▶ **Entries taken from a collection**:

=== Section Start ===

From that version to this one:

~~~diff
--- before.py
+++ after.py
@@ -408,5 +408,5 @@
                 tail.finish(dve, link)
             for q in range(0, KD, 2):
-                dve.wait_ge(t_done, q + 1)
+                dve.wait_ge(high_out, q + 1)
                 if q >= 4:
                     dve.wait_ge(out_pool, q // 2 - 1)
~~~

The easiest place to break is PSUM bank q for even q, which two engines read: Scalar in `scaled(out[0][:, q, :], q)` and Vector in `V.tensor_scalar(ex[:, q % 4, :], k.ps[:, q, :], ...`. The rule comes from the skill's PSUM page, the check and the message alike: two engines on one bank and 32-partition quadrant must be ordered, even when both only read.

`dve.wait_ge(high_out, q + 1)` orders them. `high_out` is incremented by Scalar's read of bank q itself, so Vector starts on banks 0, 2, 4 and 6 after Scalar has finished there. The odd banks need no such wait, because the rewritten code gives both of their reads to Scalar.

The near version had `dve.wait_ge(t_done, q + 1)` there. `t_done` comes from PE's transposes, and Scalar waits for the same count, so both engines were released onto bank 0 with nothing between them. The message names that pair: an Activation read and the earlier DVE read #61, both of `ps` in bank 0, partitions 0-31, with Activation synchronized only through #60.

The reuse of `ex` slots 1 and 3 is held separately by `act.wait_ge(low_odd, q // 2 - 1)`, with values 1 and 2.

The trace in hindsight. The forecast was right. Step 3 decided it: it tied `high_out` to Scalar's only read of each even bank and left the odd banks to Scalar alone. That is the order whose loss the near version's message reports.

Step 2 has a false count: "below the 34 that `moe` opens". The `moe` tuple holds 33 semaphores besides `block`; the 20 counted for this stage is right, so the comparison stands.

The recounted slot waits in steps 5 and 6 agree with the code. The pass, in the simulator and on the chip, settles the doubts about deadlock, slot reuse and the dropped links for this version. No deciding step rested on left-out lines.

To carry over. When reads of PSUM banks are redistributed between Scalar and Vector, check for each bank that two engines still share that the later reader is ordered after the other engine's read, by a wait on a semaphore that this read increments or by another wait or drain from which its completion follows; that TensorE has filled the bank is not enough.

=== Section End ===

▶ **GOAL OF THE EXERCISE**: Of the records above, copy each line that includes "even".

▶ **WRITTEN ANSWER**:
The easiest place to break is PSUM bank q for even q, which two engines read: Scalar in `scaled(out[0][:, q, :], q)` and Vector in `V.tensor_scalar(ex[:, q % 4, :], k.ps[:, q, :], ...`. The rule comes from the skill's PSUM page, the check and the message alike: two engines on one bank and 32-partition quadrant must be ordered, even when both only read.
The trace in hindsight. The forecast was right. Step 3 decided it: it tied `high_out` to Scalar's only read of each even bank and left the odd banks to Scalar alone. That is the order whose loss the near version's message reports.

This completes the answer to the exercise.